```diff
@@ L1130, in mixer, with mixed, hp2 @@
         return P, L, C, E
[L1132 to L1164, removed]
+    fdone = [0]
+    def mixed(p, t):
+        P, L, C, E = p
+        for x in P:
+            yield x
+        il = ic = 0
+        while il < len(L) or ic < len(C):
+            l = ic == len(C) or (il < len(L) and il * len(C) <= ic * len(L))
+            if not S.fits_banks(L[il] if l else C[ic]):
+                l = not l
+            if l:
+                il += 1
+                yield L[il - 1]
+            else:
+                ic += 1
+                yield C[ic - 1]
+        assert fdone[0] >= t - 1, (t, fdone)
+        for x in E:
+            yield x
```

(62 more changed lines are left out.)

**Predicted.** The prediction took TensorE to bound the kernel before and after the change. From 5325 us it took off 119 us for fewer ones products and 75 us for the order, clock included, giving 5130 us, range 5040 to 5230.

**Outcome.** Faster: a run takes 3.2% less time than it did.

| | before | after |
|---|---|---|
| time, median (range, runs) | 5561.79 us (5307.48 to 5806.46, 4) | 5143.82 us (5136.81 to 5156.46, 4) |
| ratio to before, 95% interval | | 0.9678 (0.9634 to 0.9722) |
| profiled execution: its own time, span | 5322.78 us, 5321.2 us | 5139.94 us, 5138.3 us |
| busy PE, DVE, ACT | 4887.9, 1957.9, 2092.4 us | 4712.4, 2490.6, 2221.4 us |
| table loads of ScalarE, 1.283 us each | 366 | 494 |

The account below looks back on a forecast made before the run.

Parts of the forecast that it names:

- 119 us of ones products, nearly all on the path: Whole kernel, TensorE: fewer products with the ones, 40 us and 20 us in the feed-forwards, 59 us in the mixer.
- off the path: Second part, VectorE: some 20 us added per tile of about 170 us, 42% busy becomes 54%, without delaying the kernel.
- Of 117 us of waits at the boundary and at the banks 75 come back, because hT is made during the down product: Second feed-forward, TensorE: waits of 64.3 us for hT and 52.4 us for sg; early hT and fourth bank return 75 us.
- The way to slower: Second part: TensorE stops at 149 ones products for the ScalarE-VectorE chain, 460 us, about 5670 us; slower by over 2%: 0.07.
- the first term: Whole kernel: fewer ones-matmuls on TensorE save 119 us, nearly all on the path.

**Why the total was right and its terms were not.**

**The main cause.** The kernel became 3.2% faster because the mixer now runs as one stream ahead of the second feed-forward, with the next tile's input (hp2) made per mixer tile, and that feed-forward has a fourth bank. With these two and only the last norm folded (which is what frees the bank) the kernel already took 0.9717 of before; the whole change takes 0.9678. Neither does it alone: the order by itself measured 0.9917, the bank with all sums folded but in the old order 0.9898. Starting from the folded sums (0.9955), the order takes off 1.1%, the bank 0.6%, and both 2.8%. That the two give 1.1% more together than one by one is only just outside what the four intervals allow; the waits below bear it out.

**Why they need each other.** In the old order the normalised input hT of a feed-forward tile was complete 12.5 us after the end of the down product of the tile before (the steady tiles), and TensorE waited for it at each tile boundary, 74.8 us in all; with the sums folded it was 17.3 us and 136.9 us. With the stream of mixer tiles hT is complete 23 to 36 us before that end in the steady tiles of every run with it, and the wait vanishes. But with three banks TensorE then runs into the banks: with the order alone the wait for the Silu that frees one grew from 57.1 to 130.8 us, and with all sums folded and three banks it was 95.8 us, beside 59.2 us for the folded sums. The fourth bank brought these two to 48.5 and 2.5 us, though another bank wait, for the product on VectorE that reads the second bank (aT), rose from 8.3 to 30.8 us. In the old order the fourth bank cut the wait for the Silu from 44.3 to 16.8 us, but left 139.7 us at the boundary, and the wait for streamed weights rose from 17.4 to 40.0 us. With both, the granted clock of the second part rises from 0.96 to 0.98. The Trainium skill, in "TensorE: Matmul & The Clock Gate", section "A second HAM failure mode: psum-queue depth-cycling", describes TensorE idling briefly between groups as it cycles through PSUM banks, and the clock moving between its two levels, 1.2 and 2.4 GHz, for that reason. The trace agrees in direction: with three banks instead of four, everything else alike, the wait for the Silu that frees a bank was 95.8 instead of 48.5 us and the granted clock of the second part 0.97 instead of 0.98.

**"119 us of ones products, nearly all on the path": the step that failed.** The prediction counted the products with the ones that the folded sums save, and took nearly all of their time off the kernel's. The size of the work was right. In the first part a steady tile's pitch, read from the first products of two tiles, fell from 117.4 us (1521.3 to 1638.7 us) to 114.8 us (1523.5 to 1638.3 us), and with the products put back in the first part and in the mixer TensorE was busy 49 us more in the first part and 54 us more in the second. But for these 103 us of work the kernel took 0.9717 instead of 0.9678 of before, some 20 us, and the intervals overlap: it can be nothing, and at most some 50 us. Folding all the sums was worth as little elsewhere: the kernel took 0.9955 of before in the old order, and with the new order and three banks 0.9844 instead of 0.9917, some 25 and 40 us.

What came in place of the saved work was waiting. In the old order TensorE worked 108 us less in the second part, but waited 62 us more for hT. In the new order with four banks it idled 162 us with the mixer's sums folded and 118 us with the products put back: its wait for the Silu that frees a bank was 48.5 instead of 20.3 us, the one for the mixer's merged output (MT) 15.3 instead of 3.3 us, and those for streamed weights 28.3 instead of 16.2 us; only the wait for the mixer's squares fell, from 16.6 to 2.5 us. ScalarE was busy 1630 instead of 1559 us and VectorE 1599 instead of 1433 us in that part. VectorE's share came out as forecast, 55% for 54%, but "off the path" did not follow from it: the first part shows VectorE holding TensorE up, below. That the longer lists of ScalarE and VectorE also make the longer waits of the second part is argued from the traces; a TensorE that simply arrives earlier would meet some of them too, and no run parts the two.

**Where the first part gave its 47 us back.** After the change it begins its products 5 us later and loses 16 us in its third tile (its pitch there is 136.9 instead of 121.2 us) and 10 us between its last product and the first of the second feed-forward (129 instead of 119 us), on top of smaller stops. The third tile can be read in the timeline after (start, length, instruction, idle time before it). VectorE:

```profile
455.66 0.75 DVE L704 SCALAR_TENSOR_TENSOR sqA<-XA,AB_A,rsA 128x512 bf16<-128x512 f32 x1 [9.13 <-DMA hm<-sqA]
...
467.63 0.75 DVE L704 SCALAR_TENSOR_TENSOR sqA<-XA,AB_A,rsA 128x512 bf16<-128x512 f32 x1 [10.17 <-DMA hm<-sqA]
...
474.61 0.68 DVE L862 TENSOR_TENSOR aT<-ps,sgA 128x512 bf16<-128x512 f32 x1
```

_INSTRUCTIONS TO FOLLOW_: Copy, exactly and only, the lines above that begin with the one containing "The account below" and finish with the one containing "- 119 us of".

_RESPONSE BOX_:
The account below looks back on a forecast made before the run.

Parts of the forecast that it names:

- 119 us of ones products, nearly all on the path: Whole kernel, TensorE: fewer products with the ones, 40 us and 20 us in the feed-forwards, 59 us in the mixer.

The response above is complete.